Among the entries below, find the lines with "shape" and copy them.

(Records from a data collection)
_ _ _ _

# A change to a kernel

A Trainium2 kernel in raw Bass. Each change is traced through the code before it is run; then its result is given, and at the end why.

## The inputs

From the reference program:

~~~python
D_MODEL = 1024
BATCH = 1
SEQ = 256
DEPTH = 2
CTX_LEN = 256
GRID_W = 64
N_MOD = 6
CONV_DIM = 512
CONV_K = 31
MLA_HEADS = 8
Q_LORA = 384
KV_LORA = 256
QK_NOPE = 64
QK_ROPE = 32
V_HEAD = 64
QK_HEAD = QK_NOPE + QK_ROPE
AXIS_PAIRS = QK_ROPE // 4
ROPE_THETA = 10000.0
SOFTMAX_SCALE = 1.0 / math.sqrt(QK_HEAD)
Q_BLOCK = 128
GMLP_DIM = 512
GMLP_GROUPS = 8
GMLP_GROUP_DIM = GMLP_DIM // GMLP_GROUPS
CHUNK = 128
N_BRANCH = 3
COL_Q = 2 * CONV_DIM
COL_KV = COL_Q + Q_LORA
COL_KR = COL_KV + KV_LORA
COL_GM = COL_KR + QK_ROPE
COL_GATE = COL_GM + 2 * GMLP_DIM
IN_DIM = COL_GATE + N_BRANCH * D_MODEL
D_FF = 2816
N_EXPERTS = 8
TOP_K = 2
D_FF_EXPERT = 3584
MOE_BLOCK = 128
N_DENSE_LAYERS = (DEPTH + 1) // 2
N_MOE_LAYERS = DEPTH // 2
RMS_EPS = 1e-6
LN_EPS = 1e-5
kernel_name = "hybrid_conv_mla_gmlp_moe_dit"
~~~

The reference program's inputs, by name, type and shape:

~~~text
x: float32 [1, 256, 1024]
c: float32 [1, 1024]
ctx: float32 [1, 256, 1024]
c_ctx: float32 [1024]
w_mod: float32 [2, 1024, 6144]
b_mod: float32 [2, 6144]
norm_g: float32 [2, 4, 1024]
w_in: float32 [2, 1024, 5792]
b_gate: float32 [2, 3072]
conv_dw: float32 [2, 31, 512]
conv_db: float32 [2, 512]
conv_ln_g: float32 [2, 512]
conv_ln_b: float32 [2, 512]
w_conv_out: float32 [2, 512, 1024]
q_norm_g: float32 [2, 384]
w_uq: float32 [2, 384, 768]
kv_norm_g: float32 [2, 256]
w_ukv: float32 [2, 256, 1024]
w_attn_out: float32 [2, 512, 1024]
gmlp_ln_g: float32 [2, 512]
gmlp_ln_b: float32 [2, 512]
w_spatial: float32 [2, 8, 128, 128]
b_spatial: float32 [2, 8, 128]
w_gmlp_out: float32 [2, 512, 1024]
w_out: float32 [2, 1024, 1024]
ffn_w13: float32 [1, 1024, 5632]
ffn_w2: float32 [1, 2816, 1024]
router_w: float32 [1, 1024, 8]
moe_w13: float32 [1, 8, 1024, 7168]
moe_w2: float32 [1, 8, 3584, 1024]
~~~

_ _ _ _

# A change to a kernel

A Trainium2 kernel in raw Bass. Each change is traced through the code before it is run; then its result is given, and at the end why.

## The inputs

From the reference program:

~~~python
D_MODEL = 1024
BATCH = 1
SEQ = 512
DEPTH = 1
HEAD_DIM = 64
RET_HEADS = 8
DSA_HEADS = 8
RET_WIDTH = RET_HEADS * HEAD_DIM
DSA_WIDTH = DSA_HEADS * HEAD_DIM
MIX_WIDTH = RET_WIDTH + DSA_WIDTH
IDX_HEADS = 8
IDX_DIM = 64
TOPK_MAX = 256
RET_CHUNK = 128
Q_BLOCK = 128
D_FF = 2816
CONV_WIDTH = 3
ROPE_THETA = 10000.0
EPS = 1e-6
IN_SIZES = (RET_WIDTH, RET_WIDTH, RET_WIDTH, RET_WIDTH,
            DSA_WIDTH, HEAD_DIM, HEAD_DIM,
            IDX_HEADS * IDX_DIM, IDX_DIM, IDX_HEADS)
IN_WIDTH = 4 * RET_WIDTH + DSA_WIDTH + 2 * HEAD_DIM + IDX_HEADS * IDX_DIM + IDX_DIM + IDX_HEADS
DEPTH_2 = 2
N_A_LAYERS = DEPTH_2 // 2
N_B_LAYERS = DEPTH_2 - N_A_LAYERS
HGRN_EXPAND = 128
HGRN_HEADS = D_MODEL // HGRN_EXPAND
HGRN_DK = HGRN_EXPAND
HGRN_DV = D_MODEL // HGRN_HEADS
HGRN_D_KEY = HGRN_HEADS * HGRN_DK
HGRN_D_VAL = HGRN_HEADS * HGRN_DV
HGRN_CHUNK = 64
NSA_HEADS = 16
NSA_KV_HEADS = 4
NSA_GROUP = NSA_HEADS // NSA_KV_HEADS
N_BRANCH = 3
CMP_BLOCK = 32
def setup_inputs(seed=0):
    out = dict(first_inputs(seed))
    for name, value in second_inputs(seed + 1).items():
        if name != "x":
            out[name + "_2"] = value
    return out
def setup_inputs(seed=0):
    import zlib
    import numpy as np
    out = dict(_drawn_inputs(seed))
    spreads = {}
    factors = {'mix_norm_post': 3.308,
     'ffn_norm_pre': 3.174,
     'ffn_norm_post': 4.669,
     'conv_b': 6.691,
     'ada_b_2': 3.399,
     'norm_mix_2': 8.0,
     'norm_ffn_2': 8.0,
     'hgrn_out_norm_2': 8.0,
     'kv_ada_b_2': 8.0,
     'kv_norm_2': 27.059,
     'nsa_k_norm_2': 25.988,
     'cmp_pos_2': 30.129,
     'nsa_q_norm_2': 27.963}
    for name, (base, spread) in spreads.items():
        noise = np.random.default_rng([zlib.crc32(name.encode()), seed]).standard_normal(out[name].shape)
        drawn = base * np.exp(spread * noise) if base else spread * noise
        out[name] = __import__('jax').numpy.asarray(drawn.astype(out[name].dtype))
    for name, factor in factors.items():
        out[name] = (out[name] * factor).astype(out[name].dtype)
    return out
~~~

_ _ _ _

WRITTEN SOLUTION:
The reference program's inputs, by name, type and shape:
        noise = np.random.default_rng([zlib.crc32(name.encode()), seed]).standard_normal(out[name].shape)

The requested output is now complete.